Data provided.
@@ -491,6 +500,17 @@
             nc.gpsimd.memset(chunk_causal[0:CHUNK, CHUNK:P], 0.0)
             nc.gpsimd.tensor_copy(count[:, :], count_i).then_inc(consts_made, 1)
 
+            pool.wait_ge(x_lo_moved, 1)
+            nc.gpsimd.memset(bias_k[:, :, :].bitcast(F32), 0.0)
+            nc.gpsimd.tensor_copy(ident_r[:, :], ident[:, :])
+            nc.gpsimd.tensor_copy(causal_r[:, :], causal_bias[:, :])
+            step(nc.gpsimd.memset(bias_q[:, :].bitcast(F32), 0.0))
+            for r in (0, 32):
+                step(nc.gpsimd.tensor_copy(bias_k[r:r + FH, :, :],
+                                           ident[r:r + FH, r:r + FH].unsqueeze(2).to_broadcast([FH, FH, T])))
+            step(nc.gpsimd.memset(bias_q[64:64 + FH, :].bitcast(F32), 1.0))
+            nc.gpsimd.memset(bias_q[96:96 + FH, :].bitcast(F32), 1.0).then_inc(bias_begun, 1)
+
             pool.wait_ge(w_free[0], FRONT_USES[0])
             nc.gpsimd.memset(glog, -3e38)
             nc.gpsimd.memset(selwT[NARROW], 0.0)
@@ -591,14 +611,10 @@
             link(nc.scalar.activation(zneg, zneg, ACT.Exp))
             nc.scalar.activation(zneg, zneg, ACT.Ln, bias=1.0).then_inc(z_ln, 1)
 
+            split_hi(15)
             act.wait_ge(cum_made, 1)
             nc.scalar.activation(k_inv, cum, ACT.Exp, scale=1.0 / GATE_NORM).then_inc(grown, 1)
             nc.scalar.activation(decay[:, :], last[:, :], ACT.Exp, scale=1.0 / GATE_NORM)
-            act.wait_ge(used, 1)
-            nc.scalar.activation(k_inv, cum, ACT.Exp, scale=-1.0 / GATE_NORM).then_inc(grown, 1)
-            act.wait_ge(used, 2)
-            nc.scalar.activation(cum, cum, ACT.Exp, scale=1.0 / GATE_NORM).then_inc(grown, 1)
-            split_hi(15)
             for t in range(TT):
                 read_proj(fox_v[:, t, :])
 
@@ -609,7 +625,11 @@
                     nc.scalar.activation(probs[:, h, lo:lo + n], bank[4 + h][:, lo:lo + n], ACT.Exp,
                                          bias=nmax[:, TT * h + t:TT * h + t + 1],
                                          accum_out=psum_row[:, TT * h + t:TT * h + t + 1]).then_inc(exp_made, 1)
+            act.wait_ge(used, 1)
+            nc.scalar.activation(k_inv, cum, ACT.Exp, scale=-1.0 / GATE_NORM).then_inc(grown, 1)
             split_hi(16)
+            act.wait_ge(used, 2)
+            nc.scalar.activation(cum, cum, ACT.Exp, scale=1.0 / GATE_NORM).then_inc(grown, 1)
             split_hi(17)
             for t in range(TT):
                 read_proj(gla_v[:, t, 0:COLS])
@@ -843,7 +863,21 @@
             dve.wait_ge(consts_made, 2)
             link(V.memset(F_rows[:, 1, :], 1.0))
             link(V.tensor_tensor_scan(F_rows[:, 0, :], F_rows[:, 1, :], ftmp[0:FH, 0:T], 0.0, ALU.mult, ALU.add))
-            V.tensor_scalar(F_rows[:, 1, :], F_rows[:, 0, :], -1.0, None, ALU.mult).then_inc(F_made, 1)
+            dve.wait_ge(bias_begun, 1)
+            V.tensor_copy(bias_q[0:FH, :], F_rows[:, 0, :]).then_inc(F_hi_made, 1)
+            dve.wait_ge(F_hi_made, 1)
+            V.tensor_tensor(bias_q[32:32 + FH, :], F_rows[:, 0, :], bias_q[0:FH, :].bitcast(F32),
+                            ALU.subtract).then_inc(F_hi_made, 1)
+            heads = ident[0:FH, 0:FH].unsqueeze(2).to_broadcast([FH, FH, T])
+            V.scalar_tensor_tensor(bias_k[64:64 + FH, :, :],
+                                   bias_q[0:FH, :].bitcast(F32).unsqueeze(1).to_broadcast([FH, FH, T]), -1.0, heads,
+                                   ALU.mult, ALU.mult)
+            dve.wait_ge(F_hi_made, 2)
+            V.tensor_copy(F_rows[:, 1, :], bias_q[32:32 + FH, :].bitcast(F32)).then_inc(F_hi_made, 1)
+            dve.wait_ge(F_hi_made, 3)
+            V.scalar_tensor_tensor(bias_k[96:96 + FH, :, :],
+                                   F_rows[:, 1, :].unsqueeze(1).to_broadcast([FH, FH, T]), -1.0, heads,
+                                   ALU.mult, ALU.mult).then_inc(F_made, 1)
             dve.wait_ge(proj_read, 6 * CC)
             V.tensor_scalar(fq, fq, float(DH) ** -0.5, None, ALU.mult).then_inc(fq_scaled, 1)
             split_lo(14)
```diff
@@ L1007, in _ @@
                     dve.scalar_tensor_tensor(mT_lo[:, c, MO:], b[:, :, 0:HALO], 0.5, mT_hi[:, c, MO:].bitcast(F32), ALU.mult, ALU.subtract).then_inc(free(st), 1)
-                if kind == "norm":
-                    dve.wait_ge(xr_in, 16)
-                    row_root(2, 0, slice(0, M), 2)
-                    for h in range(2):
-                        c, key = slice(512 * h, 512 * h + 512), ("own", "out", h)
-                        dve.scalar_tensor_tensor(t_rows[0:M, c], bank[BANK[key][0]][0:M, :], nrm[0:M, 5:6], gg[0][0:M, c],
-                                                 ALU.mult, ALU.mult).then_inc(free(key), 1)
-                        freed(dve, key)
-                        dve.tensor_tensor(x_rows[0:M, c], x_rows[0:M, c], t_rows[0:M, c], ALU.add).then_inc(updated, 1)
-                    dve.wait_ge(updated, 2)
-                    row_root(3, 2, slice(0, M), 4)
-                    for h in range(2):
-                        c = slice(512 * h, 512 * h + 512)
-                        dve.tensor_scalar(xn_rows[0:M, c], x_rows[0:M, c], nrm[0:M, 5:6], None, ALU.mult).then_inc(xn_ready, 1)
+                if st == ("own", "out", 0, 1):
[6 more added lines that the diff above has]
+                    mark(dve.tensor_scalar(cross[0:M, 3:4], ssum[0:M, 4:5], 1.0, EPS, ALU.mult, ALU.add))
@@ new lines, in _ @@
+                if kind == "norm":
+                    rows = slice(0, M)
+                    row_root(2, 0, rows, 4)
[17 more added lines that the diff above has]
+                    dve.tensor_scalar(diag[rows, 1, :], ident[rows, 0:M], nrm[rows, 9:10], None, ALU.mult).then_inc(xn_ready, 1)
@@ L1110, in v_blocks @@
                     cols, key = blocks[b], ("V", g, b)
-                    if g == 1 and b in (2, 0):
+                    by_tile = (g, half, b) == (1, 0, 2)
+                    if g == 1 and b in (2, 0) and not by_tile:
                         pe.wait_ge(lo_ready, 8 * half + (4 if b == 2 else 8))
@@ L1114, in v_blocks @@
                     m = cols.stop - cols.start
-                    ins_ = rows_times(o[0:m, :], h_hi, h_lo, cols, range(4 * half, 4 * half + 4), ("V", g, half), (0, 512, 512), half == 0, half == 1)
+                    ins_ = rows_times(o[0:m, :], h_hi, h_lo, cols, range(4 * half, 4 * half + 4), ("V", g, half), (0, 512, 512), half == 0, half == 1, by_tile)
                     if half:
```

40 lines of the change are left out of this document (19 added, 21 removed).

What this task involves. Determine how many lines of the entries hold "slice", and reply with that number only.

Your solution. 5